◆ Task objective: When you reach the line in the listing below that contains "no more here.", begin returning lines exactly as written, and stop after the line that contains "71 and 16.7.". Return no other lines.

________________

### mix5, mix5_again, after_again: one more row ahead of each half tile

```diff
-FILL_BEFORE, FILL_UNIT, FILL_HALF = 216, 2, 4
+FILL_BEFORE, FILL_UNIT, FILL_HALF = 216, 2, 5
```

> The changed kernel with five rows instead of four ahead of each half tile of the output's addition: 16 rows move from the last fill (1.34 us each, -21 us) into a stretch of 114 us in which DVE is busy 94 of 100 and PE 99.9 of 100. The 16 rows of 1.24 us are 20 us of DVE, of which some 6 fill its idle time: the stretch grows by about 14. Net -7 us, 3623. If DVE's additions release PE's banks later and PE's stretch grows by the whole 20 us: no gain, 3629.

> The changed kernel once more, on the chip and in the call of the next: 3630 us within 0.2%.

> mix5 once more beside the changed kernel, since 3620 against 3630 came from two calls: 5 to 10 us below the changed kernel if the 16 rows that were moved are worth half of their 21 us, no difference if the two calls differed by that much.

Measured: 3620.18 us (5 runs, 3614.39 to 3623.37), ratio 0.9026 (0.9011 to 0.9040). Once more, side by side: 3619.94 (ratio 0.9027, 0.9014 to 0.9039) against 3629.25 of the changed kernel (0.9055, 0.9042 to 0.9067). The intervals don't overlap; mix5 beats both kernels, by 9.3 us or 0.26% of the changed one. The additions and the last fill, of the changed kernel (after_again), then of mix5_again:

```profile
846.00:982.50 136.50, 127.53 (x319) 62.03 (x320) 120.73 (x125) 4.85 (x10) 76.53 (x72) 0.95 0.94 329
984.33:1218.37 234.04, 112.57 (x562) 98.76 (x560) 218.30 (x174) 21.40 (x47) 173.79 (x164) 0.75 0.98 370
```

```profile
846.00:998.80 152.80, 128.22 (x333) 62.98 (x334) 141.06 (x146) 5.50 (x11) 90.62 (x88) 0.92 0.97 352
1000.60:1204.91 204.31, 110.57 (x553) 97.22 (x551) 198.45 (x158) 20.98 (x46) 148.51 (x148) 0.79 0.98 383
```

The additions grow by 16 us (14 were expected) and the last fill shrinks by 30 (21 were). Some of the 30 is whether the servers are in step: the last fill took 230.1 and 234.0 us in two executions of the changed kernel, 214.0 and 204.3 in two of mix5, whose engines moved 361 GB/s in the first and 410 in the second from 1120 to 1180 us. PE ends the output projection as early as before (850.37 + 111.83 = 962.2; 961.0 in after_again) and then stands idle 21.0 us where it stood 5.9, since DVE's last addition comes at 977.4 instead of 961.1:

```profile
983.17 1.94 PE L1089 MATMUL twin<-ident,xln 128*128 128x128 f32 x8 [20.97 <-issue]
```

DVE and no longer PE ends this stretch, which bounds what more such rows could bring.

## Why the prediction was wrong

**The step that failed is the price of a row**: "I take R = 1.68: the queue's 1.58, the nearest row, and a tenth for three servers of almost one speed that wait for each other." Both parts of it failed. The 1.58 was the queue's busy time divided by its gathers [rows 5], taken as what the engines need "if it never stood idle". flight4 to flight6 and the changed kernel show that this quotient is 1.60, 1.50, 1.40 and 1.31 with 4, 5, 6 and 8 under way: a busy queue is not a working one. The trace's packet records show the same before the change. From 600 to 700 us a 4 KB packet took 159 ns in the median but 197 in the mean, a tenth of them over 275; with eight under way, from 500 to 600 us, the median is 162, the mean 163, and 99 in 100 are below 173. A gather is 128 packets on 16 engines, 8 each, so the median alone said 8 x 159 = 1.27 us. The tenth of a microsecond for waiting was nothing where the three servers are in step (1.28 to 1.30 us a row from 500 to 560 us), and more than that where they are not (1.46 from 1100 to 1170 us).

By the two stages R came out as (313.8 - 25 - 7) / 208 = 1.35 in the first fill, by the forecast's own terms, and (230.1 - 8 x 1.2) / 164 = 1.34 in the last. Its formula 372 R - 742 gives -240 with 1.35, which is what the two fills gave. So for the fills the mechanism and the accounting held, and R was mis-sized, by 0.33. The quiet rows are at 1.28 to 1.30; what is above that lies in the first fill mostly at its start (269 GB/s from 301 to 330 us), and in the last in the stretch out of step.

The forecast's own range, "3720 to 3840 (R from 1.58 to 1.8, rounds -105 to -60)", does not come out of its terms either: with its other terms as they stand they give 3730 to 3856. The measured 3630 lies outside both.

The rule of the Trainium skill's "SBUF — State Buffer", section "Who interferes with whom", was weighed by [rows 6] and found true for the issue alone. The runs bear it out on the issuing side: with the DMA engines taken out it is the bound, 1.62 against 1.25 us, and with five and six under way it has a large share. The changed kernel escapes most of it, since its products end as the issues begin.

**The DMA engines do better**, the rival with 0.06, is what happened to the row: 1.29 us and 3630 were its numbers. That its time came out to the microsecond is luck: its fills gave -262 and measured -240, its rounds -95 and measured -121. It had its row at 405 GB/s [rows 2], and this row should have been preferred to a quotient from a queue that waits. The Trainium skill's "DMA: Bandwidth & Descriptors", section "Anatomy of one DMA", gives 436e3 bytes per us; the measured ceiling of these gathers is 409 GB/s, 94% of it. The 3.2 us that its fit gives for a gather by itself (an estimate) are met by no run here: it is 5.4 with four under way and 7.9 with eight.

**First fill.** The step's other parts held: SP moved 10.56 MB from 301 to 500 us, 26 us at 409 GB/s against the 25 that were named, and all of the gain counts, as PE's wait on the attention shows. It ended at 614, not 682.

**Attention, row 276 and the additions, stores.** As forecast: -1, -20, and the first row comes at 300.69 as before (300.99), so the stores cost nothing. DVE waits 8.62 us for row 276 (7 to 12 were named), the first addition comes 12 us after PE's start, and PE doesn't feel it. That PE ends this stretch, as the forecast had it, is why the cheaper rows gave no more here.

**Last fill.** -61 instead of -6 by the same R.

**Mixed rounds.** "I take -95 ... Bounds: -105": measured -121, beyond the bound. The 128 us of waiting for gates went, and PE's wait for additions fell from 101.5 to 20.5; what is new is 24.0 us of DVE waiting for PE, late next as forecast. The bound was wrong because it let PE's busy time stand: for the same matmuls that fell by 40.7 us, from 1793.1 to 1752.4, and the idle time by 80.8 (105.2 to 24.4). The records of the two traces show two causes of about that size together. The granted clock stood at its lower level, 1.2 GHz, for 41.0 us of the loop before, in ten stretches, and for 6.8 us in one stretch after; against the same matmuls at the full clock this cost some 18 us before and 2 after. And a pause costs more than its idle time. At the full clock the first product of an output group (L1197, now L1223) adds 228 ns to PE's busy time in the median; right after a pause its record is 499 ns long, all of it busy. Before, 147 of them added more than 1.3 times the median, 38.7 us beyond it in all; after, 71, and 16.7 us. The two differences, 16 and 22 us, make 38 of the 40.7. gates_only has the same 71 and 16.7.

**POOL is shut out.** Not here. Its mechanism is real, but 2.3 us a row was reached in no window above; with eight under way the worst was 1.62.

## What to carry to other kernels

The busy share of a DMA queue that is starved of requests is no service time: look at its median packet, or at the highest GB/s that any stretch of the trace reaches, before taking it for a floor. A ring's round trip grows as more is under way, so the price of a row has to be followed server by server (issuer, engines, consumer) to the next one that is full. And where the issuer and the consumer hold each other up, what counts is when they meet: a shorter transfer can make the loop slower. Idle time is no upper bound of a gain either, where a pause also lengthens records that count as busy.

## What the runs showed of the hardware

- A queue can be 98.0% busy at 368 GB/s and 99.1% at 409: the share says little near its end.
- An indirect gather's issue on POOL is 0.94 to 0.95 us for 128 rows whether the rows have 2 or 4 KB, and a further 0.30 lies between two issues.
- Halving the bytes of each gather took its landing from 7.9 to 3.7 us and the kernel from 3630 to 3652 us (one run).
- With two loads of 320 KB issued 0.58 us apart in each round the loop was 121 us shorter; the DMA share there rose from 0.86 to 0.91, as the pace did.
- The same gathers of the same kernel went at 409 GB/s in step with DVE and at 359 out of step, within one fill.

________________

◆ Result for this task:
**Attention, row 276 and the additions, stores.** As forecast: -1, -20, and the first row comes at 300.69 as before (300.99), so the stores cost nothing. DVE waits 8.62 us for row 276 (7 to 12 were named), the first addition comes 12 us after PE's start, and PE doesn't feel it. That PE ends this stretch, as the forecast had it, is why the cheaper rows gave no more here.

**Last fill.** -61 instead of -6 by the same R.

**Mixed rounds.** "I take -95 ... Bounds: -105": measured -121, beyond the bound. The 128 us of waiting for gates went, and PE's wait for additions fell from 101.5 to 20.5; what is new is 24.0 us of DVE waiting for PE, late next as forecast. The bound was wrong because it let PE's busy time stand: for the same matmuls that fell by 40.7 us, from 1793.1 to 1752.4, and the idle time by 80.8 (105.2 to 24.4). The records of the two traces show two causes of about that size together. The granted clock stood at its lower level, 1.2 GHz, for 41.0 us of the loop before, in ten stretches, and for 6.8 us in one stretch after; against the same matmuls at the full clock this cost some 18 us before and 2 after. And a pause costs more than its idle time. At the full clock the first product of an output group (L1197, now L1223) adds 228 ns to PE's busy time in the median; right after a pause its record is 499 ns long, all of it busy. Before, 147 of them added more than 1.3 times the median, 38.7 us beyond it in all; after, 71, and 16.7 us. The two differences, 16 and 22 us, make 38 of the 40.7. gates_only has the same 71 and 16.7.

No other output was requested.